Restrict the output to the lines below starting at the one that contains "last.then_inc(*done('PE', 'proj.dqkv', l, u))" and ending at the one that contains "down(q, 0, (0,), 0)", and restate them word for word, both ends included.

PROVIDED INFORMATION>
● ● ●
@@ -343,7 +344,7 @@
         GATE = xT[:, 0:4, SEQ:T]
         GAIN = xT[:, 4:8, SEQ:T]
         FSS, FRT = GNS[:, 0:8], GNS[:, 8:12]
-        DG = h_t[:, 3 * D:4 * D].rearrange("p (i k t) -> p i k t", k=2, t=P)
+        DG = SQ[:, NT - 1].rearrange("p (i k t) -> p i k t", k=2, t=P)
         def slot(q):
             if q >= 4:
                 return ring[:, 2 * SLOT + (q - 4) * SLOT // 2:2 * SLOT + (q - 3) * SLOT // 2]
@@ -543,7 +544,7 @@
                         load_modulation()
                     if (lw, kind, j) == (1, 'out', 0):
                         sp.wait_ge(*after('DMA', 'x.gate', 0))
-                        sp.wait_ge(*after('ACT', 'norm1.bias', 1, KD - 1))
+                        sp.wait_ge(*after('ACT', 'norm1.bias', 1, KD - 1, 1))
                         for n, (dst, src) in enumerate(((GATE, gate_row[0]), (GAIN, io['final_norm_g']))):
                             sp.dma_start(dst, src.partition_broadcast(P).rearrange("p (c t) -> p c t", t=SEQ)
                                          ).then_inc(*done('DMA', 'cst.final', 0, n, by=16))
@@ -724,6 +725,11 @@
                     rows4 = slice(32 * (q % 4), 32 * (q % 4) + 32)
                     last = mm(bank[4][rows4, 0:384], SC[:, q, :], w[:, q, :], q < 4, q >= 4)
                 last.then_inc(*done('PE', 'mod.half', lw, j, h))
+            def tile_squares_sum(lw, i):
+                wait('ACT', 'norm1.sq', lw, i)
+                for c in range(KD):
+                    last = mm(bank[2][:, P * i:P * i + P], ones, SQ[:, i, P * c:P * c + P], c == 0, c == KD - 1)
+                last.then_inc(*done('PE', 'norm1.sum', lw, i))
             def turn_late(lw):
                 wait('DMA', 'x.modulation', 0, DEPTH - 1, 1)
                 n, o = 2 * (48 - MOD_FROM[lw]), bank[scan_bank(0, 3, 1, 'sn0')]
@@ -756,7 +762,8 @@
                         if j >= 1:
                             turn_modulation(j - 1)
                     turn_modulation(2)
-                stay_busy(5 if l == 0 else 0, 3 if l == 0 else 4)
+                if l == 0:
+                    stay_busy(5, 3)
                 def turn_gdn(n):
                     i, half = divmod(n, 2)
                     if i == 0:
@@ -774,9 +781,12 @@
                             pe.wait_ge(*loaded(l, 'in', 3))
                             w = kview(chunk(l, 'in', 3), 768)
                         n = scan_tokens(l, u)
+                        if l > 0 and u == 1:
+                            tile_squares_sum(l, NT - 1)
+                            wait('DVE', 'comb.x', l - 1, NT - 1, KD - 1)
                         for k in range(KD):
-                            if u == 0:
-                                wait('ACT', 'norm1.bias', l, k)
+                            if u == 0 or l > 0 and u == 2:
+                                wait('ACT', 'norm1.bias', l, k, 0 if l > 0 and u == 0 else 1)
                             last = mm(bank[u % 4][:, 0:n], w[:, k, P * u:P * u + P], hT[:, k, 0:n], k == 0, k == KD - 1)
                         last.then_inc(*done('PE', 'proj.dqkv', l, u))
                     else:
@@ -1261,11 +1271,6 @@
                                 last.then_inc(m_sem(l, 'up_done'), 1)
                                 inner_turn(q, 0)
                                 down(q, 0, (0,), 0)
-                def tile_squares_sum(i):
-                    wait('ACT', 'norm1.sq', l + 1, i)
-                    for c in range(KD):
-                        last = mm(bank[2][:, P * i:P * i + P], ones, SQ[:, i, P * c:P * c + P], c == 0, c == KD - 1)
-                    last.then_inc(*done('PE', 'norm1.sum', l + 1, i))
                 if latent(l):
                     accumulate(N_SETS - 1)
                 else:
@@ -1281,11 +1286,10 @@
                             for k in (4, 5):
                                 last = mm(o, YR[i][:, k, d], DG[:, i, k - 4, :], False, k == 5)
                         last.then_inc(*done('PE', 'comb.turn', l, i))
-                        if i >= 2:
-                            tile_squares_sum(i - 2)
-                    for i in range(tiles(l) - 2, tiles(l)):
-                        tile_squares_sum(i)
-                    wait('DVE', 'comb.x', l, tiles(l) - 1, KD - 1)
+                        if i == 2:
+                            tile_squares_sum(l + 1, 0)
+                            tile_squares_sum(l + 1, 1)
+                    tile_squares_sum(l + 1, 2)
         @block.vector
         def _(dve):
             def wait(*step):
● ● ●
TASK RESULT>
                         last.then_inc(*done('PE', 'proj.dqkv', l, u))
                     else:
@@ -1261,11 +1271,6 @@
                                 last.then_inc(m_sem(l, 'up_done'), 1)
                                 inner_turn(q, 0)
                                 down(q, 0, (0,), 0)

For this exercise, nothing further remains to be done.